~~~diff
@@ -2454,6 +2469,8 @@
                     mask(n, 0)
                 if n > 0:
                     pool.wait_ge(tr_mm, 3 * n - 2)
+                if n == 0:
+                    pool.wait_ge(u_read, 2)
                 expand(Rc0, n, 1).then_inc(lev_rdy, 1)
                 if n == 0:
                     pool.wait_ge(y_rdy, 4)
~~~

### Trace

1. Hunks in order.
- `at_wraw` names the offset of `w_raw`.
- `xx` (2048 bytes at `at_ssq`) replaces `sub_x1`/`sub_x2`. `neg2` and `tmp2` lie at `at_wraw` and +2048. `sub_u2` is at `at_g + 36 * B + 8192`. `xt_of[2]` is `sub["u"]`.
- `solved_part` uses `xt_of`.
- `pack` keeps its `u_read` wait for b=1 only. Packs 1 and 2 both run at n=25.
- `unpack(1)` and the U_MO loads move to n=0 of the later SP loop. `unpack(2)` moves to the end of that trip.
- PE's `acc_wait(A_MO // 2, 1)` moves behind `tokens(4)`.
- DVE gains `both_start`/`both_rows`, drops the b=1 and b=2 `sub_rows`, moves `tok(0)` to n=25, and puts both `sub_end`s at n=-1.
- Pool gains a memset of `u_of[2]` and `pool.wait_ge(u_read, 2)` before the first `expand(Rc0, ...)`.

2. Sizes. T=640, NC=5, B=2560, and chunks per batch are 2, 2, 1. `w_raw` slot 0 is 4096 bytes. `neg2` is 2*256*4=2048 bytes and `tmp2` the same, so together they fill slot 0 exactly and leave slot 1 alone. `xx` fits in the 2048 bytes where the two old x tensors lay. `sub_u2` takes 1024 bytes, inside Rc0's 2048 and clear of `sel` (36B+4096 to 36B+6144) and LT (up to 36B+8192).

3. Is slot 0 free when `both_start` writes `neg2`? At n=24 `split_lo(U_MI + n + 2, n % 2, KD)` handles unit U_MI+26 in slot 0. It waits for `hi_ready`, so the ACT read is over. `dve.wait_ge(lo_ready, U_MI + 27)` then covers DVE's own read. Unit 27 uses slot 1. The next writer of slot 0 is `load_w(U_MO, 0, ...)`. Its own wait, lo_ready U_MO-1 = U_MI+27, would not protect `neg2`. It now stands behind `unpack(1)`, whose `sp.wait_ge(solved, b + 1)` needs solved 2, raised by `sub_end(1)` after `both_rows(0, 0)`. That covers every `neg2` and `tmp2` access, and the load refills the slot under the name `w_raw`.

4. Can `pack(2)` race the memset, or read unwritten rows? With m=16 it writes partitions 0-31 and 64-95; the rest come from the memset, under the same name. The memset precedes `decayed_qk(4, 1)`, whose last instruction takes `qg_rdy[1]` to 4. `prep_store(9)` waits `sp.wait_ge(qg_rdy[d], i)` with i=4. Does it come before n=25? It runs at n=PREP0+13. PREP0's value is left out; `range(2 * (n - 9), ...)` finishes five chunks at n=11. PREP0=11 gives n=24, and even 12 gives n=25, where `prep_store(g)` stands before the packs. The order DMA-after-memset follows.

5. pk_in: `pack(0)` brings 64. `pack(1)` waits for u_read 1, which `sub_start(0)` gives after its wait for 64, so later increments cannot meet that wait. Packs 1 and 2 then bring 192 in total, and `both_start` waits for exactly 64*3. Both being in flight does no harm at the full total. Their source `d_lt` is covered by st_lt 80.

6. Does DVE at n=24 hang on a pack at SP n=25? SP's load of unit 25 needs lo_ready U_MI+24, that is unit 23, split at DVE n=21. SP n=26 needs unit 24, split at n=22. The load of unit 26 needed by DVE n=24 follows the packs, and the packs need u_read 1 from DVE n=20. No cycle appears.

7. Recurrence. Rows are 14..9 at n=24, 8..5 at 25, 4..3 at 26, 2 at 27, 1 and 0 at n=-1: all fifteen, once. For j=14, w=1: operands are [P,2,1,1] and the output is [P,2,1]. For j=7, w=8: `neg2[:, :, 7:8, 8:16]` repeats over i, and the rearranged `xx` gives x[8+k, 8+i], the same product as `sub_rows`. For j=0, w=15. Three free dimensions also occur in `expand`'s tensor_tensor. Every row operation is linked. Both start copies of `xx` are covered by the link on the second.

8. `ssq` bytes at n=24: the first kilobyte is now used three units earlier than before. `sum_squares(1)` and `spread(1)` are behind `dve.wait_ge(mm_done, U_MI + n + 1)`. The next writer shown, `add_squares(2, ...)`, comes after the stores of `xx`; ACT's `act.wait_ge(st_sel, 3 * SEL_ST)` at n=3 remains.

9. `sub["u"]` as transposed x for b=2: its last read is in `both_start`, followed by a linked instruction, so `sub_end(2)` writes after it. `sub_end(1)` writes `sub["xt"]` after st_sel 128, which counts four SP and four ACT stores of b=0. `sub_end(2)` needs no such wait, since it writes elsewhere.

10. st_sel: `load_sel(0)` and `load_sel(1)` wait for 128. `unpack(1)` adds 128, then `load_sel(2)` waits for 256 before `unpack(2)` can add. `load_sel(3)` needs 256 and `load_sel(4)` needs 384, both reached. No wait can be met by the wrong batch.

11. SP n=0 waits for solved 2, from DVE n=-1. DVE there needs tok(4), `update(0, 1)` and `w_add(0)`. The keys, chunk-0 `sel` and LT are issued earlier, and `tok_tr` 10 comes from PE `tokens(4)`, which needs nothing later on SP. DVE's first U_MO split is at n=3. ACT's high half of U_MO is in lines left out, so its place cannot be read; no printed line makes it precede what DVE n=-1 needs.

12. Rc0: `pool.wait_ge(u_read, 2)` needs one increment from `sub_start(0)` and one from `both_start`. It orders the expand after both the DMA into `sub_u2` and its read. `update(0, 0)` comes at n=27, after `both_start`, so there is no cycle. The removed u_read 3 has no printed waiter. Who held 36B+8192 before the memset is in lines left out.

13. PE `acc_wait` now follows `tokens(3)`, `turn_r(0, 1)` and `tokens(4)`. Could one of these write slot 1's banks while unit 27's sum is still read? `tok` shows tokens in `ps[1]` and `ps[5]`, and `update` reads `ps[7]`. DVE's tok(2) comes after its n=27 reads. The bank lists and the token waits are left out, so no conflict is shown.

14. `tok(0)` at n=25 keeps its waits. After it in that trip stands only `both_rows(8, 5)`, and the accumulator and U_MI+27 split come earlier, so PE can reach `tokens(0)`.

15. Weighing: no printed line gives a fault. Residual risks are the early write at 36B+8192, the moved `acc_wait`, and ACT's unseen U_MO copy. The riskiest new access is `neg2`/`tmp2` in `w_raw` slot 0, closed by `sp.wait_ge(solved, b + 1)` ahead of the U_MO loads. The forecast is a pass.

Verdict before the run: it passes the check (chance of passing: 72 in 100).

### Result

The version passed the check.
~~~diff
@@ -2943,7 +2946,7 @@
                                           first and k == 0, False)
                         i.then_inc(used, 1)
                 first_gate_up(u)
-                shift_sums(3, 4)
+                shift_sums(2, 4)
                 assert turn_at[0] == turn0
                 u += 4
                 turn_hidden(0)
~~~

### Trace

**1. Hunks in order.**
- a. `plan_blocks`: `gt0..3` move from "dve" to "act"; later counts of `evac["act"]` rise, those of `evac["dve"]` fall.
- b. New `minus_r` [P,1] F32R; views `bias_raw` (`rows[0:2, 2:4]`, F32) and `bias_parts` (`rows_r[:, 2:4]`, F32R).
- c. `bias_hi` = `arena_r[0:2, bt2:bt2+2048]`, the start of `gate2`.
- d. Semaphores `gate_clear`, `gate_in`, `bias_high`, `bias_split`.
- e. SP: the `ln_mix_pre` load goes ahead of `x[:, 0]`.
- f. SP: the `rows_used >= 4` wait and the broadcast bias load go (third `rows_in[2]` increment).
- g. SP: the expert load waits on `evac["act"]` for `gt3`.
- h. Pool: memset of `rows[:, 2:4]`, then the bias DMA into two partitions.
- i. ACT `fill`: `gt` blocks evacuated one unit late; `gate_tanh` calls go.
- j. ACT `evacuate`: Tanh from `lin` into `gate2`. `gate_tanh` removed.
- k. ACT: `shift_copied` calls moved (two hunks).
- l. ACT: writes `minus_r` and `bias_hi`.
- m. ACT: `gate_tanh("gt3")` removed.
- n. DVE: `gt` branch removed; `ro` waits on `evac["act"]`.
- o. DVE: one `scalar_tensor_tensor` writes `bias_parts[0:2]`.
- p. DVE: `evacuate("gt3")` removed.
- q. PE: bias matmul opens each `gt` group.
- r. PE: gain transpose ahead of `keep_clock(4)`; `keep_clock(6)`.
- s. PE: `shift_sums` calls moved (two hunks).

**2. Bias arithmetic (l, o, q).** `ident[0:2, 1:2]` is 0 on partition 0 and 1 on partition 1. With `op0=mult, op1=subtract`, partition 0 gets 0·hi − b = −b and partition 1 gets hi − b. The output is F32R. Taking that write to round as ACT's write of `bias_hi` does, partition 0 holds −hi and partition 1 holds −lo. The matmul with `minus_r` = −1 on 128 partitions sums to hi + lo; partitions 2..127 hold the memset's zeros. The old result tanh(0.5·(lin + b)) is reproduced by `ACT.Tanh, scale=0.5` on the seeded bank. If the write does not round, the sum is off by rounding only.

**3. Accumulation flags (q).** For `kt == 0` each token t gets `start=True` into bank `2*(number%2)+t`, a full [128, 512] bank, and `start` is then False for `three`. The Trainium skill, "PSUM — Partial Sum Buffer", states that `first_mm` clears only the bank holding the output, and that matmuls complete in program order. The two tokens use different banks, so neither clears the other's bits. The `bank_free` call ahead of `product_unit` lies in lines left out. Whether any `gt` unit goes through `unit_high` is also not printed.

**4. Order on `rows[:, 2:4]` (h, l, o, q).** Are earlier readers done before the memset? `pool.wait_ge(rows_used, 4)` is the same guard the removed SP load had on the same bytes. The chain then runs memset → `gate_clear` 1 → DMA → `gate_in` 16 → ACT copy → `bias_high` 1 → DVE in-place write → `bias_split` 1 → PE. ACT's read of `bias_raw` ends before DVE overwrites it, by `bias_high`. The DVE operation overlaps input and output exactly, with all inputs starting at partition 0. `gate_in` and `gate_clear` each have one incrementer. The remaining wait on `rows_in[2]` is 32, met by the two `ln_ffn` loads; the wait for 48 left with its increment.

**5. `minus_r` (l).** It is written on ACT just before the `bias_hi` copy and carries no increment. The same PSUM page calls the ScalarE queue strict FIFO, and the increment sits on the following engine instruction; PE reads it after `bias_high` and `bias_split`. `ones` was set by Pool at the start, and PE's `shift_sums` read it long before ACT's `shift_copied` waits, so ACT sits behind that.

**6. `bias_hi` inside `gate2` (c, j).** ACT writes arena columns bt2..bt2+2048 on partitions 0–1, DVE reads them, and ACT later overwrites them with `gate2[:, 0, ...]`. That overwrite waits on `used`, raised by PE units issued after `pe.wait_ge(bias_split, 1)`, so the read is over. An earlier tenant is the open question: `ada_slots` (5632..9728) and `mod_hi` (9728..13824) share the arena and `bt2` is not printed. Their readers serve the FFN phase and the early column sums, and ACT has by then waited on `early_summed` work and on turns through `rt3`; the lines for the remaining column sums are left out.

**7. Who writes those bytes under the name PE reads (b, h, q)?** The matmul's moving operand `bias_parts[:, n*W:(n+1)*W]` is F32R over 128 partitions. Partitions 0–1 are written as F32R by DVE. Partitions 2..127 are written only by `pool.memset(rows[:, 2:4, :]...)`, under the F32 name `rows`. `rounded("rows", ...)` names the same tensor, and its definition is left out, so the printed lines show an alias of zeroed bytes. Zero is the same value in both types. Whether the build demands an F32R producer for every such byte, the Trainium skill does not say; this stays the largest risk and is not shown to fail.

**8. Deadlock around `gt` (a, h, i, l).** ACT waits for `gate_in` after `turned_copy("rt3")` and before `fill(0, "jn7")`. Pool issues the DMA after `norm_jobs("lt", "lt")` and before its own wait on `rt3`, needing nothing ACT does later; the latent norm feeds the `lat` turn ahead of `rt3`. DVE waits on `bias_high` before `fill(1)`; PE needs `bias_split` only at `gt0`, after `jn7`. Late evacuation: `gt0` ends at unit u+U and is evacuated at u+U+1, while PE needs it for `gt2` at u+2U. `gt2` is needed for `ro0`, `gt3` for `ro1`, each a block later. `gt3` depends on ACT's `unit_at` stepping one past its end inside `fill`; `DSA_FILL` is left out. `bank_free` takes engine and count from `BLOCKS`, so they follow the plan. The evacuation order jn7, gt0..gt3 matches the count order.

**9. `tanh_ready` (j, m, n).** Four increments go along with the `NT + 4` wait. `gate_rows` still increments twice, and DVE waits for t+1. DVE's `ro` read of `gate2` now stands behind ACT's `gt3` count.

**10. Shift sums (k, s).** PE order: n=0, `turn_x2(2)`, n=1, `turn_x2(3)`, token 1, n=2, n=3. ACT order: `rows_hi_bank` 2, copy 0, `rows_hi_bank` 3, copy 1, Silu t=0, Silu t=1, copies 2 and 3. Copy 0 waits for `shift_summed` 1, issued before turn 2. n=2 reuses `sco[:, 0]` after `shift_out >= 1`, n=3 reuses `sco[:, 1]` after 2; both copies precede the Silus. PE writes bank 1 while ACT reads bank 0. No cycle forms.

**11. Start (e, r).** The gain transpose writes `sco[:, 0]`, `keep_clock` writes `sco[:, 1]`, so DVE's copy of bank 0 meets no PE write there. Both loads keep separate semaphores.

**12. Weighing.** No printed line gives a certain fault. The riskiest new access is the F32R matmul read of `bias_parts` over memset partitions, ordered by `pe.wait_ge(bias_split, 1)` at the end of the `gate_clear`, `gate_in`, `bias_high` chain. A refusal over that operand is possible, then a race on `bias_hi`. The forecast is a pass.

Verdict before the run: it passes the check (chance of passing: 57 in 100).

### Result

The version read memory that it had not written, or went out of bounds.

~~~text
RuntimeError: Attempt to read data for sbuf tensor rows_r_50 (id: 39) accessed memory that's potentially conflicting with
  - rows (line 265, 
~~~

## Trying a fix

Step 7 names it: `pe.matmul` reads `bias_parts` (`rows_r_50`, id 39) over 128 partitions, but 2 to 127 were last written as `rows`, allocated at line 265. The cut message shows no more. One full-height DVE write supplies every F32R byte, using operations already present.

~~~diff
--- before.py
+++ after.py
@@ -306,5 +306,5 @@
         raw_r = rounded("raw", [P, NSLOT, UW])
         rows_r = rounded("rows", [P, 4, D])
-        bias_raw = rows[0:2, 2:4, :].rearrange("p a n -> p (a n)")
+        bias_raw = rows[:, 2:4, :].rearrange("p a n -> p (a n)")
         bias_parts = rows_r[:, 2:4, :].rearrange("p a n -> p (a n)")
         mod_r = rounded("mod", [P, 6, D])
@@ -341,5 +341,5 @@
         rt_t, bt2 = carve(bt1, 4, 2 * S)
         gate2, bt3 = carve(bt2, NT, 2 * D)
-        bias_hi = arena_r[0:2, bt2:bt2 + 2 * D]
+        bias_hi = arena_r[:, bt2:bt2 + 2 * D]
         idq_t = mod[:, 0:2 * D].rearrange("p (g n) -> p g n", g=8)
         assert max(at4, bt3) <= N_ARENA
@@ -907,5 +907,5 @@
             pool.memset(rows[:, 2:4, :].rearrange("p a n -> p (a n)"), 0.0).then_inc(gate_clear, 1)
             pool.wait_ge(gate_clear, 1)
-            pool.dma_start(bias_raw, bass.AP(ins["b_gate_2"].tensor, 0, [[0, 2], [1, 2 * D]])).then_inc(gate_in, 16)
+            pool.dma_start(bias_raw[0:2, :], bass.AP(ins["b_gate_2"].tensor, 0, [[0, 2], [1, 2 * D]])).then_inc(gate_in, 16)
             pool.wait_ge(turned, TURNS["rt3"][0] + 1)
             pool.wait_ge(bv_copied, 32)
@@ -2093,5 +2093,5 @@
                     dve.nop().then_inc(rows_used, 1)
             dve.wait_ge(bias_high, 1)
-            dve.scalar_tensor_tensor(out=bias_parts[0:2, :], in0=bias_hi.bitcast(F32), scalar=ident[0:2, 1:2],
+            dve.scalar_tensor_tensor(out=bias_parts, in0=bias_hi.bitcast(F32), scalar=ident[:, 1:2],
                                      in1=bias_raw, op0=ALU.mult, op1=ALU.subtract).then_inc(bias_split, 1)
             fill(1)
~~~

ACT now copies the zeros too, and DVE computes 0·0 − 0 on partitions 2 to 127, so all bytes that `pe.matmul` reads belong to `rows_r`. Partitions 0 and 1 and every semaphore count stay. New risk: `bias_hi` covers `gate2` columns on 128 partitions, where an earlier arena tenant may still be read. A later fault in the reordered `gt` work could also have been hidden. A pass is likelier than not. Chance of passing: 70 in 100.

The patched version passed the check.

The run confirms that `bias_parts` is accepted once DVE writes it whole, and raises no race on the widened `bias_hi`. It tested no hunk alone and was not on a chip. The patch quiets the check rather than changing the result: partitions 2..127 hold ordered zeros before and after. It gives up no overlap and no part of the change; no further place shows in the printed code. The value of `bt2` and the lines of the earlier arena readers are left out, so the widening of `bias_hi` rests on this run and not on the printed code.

━━━━━━━━━━━━━━━━

--- What is required ---
From the material above, retype precisely the lines between the line holding "at n=25 keeps" and the line holding "blocks evacuated one", inclusive, and nothing beyond them.

--- Reply ---
14. `tok(0)` at n=25 keeps its waits. After it in that trip stands only `both_rows(8, 5)`, and the accumulator and U_MI+27 split come earlier, so PE can reach `tokens(0)`.

15. Weighing: no printed line gives a fault. Residual risks are the early write at 36B+8192, the moved `acc_wait`, and ACT's unseen U_MO copy. The riskiest new access is `neg2`/`tmp2` in `w_raw` slot 0, closed by `sp.wait_ge(solved, b + 1)` ahead of the U_MO loads. The forecast is a pass.

Verdict before the run: it passes the check (chance of passing: 72 in 100).

### Result

The version passed the check.
~~~diff
@@ -2943,7 +2946,7 @@
                                           first and k == 0, False)
                         i.then_inc(used, 1)
                 first_gate_up(u)
-                shift_sums(3, 4)
+                shift_sums(2, 4)
                 assert turn_at[0] == turn0
                 u += 4
                 turn_hidden(0)
~~~

### Trace

**1. Hunks in order.**
- a. `plan_blocks`: `gt0..3` move from "dve" to "act"; later counts of `evac["act"]` rise, those of `evac["dve"]` fall.
- b. New `minus_r` [P,1] F32R; views `bias_raw` (`rows[0:2, 2:4]`, F32) and `bias_parts` (`rows_r[:, 2:4]`, F32R).
- c. `bias_hi` = `arena_r[0:2, bt2:bt2+2048]`, the start of `gate2`.
- d. Semaphores `gate_clear`, `gate_in`, `bias_high`, `bias_split`.
- e. SP: the `ln_mix_pre` load goes ahead of `x[:, 0]`.
- f. SP: the `rows_used >= 4` wait and the broadcast bias load go (third `rows_in[2]` increment).
- g. SP: the expert load waits on `evac["act"]` for `gt3`.
- h. Pool: memset of `rows[:, 2:4]`, then the bias DMA into two partitions.
- i. ACT `fill`: `gt` blocks evacuated one unit late; `gate_tanh` calls go.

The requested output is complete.